* Data in this exercise *
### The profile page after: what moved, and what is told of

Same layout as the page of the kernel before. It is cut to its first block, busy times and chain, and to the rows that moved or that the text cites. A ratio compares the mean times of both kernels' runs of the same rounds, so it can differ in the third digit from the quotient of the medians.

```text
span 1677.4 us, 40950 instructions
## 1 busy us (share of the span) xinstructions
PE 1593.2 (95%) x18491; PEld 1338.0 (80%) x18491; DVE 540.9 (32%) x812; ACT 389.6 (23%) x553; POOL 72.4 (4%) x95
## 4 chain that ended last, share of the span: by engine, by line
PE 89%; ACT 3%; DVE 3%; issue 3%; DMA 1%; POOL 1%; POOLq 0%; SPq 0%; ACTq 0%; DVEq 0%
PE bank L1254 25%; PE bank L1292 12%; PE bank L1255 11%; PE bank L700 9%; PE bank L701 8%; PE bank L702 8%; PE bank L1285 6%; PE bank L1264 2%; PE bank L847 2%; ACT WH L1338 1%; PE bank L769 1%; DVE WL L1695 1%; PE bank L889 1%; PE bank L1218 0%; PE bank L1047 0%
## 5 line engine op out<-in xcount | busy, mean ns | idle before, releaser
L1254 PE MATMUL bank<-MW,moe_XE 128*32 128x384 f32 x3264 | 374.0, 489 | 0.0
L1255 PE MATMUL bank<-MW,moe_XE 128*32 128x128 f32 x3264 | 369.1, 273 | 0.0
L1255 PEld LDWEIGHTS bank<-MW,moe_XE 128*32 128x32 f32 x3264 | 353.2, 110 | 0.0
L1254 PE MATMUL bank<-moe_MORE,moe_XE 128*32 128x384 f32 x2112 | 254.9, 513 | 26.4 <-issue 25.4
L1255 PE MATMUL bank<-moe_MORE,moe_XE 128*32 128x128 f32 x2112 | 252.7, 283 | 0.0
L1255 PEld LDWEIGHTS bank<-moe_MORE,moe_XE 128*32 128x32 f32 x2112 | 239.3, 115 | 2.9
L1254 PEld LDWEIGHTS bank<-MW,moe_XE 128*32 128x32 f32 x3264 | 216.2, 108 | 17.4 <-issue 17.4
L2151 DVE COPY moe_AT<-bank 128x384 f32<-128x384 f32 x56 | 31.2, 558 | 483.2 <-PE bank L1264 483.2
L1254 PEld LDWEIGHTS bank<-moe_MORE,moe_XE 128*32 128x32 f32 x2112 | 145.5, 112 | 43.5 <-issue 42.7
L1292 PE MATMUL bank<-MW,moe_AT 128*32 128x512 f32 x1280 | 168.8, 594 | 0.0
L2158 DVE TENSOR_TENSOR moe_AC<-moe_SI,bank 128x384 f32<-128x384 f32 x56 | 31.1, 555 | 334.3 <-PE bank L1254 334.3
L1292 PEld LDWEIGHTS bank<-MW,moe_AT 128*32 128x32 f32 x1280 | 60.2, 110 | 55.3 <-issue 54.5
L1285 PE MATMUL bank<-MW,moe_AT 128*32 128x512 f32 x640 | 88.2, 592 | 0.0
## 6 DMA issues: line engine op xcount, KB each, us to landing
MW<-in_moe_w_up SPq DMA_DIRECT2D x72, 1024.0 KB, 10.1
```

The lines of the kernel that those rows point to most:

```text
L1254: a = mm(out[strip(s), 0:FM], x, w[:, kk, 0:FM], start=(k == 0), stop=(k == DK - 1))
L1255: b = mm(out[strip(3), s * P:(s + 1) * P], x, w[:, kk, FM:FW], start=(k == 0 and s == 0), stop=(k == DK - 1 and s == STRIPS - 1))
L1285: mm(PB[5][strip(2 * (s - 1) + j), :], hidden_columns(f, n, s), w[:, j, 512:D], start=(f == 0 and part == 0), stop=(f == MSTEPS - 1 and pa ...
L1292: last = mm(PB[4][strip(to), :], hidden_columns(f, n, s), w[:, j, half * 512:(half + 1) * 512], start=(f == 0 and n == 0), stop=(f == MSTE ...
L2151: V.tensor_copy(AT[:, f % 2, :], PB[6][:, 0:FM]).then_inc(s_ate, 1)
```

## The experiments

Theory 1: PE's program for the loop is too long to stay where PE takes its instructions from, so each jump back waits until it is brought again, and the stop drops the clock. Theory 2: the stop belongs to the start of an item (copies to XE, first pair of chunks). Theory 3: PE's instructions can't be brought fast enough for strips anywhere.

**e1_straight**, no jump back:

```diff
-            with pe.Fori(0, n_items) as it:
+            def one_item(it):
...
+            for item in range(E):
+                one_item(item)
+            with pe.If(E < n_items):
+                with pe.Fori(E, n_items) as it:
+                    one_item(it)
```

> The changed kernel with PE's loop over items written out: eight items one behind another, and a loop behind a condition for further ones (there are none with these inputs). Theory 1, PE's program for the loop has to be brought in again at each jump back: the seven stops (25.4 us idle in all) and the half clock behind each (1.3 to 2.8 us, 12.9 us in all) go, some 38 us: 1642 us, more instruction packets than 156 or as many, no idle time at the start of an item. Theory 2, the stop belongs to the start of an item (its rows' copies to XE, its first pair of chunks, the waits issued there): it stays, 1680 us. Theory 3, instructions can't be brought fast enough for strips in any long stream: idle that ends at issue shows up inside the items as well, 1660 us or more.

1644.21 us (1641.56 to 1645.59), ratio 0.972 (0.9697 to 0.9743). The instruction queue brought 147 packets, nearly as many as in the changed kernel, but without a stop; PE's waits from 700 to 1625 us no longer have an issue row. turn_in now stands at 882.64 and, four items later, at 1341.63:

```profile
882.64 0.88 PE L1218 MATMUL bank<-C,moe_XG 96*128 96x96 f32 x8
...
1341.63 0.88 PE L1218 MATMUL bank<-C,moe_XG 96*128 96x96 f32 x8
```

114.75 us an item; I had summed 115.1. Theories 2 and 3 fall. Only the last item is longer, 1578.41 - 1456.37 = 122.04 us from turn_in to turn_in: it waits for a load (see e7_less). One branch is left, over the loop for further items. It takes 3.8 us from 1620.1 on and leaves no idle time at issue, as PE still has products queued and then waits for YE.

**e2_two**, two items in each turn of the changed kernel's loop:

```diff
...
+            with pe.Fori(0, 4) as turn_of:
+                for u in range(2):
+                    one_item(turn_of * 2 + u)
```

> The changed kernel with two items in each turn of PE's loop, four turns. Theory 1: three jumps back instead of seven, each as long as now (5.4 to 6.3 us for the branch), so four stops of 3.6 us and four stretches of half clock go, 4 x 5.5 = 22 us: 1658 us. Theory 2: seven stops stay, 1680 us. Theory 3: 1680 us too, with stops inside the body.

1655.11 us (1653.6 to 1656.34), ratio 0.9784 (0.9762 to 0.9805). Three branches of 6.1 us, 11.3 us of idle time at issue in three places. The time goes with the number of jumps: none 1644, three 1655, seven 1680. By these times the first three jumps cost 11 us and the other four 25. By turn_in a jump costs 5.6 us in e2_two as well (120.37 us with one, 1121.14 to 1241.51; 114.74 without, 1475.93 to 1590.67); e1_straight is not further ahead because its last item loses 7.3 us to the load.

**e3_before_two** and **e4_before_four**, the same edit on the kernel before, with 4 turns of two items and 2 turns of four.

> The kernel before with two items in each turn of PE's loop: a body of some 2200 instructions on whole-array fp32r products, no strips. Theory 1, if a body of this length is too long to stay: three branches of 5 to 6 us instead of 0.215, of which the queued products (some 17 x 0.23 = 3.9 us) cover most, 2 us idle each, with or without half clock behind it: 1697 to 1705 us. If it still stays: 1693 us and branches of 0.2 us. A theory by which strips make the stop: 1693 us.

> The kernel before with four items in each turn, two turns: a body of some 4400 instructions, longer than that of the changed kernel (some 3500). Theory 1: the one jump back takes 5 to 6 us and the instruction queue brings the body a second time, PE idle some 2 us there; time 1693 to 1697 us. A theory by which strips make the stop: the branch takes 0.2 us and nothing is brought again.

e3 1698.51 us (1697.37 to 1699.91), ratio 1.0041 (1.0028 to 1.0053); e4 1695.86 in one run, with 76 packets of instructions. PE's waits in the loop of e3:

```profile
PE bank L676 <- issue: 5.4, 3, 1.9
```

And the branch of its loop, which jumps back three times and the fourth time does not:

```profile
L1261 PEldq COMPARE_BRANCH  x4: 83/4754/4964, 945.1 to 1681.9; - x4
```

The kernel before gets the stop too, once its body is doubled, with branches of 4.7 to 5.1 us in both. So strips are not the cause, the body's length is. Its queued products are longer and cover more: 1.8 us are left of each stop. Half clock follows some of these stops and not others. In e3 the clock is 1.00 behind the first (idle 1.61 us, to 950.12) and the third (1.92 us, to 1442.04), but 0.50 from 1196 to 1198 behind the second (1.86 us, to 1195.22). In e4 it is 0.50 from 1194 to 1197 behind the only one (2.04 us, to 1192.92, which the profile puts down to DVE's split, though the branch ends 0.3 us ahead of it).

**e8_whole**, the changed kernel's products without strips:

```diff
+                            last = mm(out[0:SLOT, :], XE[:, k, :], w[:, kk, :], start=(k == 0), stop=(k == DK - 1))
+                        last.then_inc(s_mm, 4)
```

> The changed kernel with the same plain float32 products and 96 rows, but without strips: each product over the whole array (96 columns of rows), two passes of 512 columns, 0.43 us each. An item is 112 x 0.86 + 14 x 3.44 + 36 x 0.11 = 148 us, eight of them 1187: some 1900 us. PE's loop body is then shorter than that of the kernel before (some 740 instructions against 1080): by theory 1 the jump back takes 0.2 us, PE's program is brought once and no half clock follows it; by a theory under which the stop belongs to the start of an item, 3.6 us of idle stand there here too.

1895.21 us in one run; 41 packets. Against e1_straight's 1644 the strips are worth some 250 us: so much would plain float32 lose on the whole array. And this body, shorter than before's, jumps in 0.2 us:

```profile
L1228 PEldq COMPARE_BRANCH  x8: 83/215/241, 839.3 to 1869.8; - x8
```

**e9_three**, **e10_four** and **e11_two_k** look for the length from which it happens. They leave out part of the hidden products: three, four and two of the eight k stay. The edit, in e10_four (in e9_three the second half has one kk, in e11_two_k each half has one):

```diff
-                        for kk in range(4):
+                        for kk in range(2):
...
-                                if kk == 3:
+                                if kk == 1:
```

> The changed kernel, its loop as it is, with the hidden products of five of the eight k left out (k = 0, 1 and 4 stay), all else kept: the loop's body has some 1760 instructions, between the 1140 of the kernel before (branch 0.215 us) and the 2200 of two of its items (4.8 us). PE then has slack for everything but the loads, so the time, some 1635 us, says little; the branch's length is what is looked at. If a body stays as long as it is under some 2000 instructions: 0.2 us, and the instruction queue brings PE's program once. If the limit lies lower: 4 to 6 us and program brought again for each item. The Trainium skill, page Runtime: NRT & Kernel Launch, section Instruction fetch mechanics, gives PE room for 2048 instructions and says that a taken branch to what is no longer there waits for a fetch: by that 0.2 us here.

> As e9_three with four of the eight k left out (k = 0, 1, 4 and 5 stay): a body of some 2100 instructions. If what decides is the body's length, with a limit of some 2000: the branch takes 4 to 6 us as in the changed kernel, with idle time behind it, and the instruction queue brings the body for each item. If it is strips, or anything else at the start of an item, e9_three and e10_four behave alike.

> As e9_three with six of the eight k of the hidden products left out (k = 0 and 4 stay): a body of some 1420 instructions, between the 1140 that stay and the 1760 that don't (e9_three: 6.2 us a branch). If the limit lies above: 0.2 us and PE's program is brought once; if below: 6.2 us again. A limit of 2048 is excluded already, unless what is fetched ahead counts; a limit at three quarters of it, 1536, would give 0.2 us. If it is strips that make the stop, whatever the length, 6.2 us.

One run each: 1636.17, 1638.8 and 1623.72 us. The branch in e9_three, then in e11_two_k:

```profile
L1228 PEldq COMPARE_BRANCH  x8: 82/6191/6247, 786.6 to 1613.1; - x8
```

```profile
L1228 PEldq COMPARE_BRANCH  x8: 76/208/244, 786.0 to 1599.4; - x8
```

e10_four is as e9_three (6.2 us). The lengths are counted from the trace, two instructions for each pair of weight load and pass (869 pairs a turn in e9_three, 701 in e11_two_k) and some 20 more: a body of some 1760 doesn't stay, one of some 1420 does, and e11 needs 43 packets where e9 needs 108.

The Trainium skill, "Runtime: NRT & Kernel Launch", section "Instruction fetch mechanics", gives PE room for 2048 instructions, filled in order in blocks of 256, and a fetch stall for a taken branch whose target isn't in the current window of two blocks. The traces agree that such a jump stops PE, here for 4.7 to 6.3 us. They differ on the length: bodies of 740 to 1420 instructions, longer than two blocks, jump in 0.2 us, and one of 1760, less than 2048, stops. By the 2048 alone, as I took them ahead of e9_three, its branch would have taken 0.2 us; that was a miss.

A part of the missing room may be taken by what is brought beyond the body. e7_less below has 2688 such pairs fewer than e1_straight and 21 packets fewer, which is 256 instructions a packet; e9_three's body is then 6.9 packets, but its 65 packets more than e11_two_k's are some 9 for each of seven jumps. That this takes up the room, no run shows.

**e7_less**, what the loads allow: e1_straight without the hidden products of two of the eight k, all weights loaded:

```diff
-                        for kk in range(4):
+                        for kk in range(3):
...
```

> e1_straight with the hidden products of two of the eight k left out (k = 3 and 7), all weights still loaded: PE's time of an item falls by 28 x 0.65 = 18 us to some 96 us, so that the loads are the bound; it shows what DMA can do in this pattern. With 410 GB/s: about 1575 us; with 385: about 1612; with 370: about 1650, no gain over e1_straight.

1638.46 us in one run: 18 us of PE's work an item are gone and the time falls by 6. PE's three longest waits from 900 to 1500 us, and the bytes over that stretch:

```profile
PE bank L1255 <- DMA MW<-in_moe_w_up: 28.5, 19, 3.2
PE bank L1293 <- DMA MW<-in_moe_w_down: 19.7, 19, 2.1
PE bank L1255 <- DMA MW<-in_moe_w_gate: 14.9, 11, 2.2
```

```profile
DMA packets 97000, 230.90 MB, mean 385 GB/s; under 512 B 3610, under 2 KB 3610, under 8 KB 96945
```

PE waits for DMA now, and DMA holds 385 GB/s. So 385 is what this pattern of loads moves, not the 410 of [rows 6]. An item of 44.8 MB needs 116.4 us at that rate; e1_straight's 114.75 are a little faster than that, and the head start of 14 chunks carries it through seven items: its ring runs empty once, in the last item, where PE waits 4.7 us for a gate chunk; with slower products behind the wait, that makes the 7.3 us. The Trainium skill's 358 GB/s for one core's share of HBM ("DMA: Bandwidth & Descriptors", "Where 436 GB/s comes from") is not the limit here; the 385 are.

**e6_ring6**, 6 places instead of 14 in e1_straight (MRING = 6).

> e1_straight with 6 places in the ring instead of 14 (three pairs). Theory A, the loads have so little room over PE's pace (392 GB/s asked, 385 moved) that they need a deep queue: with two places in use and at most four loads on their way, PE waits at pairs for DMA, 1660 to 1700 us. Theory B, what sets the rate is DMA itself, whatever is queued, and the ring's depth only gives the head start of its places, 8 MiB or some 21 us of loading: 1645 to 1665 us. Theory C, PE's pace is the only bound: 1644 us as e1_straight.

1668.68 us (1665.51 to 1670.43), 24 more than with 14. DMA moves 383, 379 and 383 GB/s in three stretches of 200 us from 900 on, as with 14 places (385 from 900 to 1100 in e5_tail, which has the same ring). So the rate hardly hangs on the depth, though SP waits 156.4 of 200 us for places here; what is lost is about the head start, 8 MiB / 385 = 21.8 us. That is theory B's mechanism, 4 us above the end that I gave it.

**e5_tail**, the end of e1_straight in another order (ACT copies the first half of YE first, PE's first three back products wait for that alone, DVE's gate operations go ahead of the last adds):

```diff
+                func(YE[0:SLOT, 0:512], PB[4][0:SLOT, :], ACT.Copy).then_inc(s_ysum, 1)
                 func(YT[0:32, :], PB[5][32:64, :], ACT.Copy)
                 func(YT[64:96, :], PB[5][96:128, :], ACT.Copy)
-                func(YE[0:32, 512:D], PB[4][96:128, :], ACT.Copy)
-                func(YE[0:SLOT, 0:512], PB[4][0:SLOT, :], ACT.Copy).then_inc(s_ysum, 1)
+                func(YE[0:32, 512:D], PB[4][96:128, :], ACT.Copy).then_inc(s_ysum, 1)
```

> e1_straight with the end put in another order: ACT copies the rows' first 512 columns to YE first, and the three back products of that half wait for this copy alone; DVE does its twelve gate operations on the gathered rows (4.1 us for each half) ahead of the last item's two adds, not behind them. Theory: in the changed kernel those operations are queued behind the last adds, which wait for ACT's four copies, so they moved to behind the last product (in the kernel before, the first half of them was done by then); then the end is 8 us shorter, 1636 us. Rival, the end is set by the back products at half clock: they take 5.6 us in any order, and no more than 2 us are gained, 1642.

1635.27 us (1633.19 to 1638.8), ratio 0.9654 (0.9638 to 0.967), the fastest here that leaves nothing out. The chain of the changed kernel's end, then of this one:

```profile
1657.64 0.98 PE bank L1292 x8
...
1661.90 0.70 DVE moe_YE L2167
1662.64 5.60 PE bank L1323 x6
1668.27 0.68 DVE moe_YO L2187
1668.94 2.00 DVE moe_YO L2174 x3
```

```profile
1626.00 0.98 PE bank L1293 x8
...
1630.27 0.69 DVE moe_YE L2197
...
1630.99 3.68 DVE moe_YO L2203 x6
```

* Problem to work on *
Each line above that contains the word "under" should be returned.

* Completed task *
> The changed kernel with the same plain float32 products and 96 rows, but without strips: each product over the whole array (96 columns of rows), two passes of 512 columns, 0.43 us each. An item is 112 x 0.86 + 14 x 3.44 + 36 x 0.11 = 148 us, eight of them 1187: some 1900 us. PE's loop body is then shorter than that of the kernel before (some 740 instructions against 1080): by theory 1 the jump back takes 0.2 us, PE's program is brought once and no half clock follows it; by a theory under which the stop belongs to the start of an item, 3.6 us of idle stand there here too.
> The changed kernel, its loop as it is, with the hidden products of five of the eight k left out (k = 0, 1 and 4 stay), all else kept: the loop's body has some 1760 instructions, between the 1140 of the kernel before (branch 0.215 us) and the 2200 of two of its items (4.8 us). PE then has slack for everything but the loads, so the time, some 1635 us, says little; the branch's length is what is looked at. If a body stays as long as it is under some 2000 instructions: 0.2 us, and the instruction queue brings PE's program once. If the limit lies lower: 4 to 6 us and program brought again for each item. The Trainium skill, page Runtime: NRT & Kernel Launch, section Instruction fetch mechanics, gives PE room for 2048 instructions and says that a taken branch to what is no longer there waits for a fetch: by that 0.2 us here.
DMA packets 97000, 230.90 MB, mean 385 GB/s; under 512 B 3610, under 2 KB 3610, under 8 KB 96945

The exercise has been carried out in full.